— Your assignment —
In the material below, find all lines with the string "False" and copy them.

(Beginning of Data shown)

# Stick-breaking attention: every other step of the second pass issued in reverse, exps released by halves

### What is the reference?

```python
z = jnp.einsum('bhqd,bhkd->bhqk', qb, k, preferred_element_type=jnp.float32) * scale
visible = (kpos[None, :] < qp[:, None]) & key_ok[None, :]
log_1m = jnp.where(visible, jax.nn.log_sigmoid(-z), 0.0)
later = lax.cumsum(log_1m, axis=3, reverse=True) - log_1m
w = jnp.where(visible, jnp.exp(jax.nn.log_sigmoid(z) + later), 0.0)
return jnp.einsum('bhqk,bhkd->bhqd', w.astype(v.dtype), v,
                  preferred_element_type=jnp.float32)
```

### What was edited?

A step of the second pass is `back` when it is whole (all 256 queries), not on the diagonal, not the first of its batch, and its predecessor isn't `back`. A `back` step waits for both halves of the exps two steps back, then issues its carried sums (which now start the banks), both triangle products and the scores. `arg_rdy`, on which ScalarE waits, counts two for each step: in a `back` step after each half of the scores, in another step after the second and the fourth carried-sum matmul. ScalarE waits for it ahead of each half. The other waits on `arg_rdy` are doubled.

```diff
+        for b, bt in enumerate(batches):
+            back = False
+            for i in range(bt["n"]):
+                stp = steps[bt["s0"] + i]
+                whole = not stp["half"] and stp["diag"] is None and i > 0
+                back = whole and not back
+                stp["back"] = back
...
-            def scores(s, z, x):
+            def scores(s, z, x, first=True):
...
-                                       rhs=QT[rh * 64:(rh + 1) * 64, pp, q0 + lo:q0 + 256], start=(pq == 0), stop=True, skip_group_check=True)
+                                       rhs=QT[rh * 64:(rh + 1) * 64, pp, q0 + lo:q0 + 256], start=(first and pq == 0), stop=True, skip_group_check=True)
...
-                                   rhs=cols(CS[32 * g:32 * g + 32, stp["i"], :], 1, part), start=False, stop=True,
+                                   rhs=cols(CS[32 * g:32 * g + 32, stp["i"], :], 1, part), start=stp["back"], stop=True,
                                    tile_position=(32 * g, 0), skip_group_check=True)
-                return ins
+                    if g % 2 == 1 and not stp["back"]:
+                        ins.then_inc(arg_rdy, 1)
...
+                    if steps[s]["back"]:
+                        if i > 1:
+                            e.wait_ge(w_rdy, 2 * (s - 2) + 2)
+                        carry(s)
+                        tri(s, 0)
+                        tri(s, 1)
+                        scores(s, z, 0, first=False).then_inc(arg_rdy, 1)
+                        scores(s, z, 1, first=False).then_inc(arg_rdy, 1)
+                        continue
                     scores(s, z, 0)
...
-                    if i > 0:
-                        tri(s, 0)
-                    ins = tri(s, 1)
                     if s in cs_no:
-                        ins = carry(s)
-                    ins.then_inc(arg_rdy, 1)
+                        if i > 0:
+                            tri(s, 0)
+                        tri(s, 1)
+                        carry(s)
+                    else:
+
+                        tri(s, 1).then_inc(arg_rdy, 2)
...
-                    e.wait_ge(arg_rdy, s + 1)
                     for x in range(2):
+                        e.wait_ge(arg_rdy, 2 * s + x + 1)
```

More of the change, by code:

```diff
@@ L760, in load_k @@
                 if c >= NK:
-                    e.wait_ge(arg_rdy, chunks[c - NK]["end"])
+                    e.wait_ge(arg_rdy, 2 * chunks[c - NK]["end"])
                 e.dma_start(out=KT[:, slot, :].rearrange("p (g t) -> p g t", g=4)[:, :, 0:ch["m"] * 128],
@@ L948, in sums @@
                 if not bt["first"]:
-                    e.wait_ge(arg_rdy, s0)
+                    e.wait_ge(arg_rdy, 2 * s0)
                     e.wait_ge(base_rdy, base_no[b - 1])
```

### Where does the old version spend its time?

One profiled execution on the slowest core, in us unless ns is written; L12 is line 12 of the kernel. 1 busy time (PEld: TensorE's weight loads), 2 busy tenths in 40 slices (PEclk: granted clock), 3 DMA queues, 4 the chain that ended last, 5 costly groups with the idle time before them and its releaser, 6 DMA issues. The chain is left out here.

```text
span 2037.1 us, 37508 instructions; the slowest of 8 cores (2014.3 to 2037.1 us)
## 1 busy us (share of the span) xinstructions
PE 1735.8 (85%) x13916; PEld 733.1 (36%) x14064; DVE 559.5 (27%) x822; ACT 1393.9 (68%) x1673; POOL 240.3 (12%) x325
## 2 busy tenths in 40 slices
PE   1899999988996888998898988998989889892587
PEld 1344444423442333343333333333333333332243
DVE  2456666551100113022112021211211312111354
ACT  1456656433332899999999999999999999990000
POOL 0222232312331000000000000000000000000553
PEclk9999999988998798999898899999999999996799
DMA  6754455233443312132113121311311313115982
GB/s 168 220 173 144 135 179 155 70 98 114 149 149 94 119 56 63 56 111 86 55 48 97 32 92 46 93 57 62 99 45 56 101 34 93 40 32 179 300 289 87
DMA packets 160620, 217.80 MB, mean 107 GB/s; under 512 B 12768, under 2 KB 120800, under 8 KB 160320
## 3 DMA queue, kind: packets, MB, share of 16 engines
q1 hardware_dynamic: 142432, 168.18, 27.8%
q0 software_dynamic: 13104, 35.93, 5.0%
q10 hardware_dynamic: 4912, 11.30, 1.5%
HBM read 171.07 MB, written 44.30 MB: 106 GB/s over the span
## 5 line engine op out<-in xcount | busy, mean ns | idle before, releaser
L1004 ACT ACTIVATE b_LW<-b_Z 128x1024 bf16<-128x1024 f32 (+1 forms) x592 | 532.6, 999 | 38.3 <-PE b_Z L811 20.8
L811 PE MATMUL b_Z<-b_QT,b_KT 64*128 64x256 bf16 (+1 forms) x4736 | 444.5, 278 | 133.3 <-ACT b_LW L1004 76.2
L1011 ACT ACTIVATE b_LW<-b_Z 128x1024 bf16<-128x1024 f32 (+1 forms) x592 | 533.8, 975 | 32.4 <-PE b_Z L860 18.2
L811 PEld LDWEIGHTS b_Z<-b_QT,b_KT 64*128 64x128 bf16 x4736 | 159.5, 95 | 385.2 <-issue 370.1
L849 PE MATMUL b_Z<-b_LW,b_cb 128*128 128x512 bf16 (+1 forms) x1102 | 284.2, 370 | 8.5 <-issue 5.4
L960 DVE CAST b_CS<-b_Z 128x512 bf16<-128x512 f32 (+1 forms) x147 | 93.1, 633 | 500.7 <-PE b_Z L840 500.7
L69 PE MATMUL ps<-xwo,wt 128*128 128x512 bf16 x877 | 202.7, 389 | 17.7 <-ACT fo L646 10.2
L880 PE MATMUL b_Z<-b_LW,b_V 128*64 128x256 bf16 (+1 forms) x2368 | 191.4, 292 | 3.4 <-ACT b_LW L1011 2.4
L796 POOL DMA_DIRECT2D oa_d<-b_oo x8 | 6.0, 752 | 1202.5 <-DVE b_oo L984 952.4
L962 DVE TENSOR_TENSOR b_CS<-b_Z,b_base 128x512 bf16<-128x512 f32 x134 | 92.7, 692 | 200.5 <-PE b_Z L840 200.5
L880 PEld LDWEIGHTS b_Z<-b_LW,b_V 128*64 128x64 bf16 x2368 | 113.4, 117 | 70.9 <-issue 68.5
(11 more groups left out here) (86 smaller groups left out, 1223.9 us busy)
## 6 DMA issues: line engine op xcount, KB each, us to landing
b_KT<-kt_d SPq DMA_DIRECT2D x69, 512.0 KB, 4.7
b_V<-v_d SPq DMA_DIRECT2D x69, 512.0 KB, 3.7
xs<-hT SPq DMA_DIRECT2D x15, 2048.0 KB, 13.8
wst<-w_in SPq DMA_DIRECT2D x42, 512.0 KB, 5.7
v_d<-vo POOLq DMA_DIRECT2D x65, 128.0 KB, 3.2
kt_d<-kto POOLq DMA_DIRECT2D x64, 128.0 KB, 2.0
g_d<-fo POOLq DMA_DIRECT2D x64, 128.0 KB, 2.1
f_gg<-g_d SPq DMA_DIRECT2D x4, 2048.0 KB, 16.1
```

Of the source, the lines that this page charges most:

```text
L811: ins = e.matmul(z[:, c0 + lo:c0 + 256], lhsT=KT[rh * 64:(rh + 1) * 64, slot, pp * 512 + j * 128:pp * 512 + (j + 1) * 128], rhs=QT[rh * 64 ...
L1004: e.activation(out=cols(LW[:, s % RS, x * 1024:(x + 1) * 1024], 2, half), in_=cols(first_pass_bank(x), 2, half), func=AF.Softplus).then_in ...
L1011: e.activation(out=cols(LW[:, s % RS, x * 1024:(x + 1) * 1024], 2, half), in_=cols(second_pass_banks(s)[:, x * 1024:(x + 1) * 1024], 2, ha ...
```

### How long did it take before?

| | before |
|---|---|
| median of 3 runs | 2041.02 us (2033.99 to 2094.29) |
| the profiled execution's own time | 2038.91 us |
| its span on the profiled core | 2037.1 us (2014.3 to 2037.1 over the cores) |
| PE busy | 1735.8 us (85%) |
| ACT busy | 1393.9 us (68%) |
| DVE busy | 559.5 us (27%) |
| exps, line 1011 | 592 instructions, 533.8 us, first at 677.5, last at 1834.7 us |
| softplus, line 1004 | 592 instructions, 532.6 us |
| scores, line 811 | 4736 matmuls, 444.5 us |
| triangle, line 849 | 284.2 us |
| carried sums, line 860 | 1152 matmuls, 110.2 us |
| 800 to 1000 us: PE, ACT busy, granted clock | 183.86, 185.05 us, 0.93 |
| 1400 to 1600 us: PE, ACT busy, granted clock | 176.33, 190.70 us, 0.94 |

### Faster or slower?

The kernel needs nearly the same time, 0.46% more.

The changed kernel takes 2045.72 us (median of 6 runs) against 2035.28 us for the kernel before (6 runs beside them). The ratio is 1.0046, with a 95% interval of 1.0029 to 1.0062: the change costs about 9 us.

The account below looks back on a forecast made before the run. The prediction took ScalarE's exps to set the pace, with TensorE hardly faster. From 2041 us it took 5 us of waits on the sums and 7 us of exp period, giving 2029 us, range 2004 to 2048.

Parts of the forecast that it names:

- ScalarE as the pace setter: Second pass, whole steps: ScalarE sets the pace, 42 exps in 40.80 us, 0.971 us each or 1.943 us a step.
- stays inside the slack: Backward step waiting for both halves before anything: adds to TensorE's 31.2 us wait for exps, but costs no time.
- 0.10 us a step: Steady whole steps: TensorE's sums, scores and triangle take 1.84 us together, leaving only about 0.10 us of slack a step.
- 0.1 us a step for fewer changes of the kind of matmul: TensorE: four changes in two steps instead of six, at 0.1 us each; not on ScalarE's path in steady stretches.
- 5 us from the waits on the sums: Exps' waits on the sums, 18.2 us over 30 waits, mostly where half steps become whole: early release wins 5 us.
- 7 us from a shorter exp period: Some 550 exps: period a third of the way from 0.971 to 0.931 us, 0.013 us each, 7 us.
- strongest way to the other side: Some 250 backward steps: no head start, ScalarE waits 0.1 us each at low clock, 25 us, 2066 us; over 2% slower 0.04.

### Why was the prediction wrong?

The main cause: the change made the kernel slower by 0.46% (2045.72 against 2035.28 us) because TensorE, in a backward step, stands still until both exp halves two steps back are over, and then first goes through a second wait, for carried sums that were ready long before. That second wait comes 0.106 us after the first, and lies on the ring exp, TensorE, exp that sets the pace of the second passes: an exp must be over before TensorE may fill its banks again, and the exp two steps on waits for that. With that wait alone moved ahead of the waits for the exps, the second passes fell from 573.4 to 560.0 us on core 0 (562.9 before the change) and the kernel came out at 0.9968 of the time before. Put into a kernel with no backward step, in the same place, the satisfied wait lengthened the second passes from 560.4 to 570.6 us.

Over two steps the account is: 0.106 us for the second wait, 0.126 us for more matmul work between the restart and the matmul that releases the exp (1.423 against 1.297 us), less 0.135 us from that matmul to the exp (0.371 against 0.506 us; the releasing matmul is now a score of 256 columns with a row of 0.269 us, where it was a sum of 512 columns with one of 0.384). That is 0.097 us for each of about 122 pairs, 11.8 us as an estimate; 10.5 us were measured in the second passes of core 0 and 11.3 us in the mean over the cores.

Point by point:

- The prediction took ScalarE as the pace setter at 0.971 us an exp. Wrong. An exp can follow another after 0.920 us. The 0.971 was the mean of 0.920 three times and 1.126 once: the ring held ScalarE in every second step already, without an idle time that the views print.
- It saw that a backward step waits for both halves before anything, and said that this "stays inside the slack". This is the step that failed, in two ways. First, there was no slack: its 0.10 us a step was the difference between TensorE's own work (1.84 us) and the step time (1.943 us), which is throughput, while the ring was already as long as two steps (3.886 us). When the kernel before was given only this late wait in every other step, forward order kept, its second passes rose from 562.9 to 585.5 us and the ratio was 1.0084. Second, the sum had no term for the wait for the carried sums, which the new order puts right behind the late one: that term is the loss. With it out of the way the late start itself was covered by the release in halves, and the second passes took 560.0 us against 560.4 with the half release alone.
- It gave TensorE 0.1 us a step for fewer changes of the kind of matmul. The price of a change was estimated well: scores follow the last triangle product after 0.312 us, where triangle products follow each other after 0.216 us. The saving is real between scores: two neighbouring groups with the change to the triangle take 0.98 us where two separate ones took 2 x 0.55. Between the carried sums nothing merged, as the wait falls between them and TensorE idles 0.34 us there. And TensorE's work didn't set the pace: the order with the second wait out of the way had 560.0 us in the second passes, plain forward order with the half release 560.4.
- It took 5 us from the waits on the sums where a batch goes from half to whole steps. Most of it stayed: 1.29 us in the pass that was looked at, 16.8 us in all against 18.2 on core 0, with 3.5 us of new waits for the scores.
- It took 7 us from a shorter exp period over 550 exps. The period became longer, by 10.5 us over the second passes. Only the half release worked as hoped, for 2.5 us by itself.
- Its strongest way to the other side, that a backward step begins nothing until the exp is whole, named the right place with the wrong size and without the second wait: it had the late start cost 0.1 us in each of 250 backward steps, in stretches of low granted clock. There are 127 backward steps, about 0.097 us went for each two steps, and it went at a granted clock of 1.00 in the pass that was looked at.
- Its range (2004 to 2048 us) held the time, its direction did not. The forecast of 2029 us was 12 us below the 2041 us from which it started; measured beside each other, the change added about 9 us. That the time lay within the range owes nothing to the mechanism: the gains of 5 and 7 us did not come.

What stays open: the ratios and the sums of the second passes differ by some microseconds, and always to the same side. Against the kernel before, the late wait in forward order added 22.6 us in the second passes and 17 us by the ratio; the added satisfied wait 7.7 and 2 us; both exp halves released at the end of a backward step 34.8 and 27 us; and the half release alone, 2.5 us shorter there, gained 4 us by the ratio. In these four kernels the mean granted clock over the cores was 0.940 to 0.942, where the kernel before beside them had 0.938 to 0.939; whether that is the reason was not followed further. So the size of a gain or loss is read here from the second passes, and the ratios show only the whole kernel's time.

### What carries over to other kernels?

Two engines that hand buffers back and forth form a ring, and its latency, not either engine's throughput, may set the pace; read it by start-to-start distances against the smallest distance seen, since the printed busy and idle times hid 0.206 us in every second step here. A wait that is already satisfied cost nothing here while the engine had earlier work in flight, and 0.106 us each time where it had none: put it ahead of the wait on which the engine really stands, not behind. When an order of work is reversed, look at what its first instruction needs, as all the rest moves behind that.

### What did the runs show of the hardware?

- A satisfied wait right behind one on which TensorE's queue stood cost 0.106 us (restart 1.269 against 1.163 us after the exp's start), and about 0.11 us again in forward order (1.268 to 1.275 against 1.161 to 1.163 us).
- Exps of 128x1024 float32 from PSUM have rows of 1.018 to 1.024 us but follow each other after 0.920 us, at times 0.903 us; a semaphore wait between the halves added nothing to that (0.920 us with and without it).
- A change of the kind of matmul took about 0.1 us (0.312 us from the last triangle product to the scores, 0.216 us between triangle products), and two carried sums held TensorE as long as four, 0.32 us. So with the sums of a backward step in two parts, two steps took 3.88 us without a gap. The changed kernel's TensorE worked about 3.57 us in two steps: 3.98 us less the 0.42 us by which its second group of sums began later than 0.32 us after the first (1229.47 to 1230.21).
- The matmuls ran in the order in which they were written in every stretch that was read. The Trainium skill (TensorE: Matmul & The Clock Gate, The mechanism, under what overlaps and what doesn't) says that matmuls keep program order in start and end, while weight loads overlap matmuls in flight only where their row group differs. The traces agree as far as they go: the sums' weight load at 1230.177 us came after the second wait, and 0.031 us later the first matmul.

(End of Data shown)

— Answer box —
+            back = False
-                                   rhs=cols(CS[32 * g:32 * g + 32, stp["i"], :], 1, part), start=False, stop=True,
+                        scores(s, z, 0, first=False).then_inc(arg_rdy, 1)
+                        scores(s, z, 1, first=False).then_inc(arg_rdy, 1)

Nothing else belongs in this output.